::: Supplied material

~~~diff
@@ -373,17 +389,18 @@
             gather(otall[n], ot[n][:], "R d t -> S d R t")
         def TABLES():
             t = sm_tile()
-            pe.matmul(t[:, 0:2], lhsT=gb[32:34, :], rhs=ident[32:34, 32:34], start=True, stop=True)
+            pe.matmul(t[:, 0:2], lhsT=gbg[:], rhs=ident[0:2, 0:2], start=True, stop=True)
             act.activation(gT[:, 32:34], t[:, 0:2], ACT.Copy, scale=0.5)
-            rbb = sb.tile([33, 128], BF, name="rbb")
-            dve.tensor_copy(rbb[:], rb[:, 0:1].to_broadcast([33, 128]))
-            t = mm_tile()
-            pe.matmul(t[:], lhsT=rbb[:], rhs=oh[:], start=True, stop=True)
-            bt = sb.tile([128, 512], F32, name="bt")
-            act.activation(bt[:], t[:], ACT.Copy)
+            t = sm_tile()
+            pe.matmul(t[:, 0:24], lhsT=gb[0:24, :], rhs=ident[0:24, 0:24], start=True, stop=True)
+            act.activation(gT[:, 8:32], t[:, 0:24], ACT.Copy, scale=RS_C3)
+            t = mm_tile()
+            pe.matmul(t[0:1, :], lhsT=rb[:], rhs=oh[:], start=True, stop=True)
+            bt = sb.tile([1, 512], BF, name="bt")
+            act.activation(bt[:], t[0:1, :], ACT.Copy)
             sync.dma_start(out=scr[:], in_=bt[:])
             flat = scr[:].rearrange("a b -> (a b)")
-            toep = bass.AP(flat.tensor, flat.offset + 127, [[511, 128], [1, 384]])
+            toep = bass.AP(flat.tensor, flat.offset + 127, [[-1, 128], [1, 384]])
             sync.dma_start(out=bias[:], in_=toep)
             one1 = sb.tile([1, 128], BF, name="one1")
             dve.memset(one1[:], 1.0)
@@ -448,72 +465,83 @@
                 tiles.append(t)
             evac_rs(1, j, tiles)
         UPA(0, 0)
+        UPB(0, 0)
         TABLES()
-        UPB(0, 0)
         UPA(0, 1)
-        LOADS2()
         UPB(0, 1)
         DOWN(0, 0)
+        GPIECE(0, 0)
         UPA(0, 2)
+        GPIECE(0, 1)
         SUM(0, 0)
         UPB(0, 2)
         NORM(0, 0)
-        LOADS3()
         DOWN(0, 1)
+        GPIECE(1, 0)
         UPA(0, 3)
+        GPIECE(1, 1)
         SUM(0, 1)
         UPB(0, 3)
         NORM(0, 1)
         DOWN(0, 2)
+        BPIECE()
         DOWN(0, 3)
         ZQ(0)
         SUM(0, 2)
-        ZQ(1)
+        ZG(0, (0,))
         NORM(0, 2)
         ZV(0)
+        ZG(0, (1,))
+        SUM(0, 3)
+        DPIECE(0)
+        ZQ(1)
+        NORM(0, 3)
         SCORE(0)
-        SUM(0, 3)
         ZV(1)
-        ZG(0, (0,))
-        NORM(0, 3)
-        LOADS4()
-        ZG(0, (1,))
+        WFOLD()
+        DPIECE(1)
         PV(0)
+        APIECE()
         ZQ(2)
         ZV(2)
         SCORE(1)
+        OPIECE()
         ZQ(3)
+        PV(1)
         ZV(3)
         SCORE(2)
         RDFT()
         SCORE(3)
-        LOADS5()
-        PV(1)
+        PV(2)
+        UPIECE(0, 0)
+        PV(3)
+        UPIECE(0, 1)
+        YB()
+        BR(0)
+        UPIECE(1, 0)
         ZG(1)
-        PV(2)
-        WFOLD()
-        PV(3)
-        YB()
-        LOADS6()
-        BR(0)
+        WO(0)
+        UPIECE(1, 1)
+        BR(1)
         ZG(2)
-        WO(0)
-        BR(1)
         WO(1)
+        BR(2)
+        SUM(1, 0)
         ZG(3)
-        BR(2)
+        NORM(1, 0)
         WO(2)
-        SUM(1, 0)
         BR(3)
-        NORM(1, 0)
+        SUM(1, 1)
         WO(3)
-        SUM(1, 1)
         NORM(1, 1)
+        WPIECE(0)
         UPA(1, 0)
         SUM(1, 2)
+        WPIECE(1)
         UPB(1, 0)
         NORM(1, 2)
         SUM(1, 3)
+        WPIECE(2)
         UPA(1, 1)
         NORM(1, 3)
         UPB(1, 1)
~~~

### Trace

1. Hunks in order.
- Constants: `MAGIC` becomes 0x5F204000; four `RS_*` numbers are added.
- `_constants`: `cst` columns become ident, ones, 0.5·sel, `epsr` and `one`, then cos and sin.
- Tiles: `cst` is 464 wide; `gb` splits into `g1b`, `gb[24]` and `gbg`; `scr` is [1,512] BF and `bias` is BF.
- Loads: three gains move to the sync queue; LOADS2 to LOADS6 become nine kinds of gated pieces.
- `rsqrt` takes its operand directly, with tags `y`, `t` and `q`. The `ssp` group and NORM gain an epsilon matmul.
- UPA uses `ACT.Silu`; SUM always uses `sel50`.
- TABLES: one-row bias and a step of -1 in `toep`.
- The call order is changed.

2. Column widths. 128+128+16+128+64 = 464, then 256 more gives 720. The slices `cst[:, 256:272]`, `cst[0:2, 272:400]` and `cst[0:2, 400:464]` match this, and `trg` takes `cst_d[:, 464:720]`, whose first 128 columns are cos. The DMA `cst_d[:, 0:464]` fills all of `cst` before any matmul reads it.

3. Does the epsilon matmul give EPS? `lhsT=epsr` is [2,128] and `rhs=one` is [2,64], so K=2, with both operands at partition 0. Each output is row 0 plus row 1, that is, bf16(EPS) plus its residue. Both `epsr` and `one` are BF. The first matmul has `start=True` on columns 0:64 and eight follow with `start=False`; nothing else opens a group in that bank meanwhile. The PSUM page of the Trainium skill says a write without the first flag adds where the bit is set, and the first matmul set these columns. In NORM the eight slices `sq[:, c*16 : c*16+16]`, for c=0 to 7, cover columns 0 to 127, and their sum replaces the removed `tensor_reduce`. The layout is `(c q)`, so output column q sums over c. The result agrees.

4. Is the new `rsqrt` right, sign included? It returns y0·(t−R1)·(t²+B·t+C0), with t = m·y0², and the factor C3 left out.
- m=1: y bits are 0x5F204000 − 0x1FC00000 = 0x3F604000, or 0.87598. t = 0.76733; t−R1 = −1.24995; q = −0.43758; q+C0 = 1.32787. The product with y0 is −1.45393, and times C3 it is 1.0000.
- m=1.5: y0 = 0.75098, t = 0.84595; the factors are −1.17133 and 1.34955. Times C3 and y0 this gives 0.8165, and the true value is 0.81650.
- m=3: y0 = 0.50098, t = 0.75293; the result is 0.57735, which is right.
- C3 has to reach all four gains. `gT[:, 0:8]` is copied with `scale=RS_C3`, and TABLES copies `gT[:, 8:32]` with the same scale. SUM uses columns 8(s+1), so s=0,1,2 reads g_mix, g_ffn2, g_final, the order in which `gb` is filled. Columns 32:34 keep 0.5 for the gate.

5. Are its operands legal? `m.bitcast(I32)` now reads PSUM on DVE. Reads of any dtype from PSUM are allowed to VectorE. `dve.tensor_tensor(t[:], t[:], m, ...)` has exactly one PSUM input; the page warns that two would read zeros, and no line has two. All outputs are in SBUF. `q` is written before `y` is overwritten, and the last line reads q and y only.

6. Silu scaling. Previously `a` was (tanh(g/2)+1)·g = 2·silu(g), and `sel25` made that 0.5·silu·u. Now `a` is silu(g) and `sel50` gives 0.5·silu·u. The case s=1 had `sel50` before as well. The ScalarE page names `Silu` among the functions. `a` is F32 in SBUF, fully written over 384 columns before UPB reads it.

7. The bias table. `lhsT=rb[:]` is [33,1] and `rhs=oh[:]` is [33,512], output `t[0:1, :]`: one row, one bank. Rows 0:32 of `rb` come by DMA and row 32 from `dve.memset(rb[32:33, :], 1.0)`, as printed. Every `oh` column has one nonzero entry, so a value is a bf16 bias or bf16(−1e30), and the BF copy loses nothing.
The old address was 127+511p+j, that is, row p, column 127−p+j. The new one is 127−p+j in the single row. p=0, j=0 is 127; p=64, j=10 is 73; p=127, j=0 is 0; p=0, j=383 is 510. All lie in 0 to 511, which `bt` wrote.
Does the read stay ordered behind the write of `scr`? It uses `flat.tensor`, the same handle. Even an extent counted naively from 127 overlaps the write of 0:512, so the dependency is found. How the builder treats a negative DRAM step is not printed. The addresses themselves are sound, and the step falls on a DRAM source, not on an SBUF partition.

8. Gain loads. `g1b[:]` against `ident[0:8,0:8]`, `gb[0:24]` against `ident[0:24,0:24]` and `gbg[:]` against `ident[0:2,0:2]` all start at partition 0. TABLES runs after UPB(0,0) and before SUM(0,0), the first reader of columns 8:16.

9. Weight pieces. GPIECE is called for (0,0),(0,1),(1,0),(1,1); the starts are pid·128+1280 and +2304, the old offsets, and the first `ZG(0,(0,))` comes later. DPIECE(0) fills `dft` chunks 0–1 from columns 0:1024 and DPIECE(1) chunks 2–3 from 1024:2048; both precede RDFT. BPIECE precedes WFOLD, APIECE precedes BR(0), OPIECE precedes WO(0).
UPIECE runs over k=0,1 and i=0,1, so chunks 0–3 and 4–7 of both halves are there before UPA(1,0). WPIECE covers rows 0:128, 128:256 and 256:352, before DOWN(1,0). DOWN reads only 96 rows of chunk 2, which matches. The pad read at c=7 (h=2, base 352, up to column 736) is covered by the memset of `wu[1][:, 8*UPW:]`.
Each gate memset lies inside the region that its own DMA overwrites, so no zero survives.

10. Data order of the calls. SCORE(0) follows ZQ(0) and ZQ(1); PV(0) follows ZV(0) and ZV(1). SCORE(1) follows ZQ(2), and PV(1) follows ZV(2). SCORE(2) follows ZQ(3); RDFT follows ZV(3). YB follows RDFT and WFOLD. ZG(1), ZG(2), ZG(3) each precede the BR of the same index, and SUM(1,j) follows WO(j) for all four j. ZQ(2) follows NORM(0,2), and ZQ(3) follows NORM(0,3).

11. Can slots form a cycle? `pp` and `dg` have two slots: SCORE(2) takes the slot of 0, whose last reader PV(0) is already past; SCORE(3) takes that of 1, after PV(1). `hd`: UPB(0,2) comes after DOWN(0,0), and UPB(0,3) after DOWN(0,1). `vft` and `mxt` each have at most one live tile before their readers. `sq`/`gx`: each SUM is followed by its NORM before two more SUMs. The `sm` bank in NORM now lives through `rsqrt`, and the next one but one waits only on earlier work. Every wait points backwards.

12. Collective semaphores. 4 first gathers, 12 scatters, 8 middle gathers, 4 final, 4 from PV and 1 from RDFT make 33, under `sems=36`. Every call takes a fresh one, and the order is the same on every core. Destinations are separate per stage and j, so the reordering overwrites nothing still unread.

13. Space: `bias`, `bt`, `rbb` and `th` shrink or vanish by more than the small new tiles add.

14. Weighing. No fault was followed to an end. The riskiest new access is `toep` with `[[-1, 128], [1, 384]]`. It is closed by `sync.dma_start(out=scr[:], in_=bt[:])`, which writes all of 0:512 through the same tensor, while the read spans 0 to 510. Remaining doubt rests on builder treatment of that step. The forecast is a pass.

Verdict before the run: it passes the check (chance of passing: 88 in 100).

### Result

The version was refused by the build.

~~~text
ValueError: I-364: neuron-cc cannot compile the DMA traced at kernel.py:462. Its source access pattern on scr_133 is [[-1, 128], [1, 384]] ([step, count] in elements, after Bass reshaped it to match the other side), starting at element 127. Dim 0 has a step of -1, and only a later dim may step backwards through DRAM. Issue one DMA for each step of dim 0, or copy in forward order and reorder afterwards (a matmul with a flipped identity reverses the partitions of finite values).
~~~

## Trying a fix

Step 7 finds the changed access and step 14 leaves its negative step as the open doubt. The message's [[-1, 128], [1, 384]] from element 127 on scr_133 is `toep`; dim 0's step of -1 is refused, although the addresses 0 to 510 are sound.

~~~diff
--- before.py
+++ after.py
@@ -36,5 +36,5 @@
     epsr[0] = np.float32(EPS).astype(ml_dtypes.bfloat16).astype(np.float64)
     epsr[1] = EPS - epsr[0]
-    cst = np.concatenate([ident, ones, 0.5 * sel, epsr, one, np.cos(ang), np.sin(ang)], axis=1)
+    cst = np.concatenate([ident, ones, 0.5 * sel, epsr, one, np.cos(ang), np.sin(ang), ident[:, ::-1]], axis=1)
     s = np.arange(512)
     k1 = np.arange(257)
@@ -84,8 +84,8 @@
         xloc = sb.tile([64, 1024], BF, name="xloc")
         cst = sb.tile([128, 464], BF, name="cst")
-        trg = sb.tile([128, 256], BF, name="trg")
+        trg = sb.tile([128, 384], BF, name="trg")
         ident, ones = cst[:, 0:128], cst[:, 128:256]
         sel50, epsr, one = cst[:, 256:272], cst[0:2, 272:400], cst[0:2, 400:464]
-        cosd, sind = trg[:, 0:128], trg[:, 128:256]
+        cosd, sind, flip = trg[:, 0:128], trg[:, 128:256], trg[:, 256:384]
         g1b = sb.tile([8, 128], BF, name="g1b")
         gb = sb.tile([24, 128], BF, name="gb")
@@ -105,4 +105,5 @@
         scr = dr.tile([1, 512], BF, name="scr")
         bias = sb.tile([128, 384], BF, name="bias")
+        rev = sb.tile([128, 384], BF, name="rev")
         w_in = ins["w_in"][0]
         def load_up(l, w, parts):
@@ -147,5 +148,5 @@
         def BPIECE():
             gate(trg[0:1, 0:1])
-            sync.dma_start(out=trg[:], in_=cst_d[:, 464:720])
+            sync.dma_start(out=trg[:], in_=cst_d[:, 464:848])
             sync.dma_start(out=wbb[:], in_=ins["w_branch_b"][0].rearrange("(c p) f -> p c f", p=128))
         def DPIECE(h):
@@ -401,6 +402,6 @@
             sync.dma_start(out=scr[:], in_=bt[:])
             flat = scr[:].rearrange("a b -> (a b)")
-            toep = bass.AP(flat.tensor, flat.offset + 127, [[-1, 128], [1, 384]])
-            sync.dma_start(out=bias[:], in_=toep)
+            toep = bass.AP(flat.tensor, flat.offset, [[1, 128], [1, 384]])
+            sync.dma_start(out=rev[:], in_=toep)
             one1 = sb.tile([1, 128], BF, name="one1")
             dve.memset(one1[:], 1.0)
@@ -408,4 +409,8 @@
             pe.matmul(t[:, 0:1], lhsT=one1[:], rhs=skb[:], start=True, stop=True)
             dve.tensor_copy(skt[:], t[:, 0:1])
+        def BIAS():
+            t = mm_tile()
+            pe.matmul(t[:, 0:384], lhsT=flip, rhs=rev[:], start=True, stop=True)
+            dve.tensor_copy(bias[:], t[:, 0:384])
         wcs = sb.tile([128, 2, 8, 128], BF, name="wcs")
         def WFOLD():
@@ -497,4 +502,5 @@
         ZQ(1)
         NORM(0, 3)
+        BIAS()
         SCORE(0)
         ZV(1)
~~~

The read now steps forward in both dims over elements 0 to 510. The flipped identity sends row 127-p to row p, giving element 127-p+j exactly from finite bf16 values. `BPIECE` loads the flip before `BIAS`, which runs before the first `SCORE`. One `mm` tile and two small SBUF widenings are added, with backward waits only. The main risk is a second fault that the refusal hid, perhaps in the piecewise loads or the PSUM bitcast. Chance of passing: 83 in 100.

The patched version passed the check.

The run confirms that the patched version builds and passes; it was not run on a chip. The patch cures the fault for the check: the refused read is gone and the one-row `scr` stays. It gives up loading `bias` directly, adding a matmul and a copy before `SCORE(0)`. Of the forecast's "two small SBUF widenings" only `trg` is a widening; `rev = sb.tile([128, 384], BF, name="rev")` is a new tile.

::::::

Exercise instructions: Starting at the line above that contains "9. Weight pieces.", write out each line exactly until the line that contains "Each gate memset" has been written, and stop there.

Finished task:
9. Weight pieces. GPIECE is called for (0,0),(0,1),(1,0),(1,1); the starts are pid·128+1280 and +2304, the old offsets, and the first `ZG(0,(0,))` comes later. DPIECE(0) fills `dft` chunks 0–1 from columns 0:1024 and DPIECE(1) chunks 2–3 from 1024:2048; both precede RDFT. BPIECE precedes WFOLD, APIECE precedes BR(0), OPIECE precedes WO(0).
UPIECE runs over k=0,1 and i=0,1, so chunks 0–3 and 4–7 of both halves are there before UPA(1,0). WPIECE covers rows 0:128, 128:256 and 256:352, before DOWN(1,0). DOWN reads only 96 rows of chunk 2, which matches. The pad read at c=7 (h=2, base 352, up to column 736) is covered by the memset of `wu[1][:, 8*UPW:]`.
Each gate memset lies inside the region that its own DMA overwrites, so no zero survives.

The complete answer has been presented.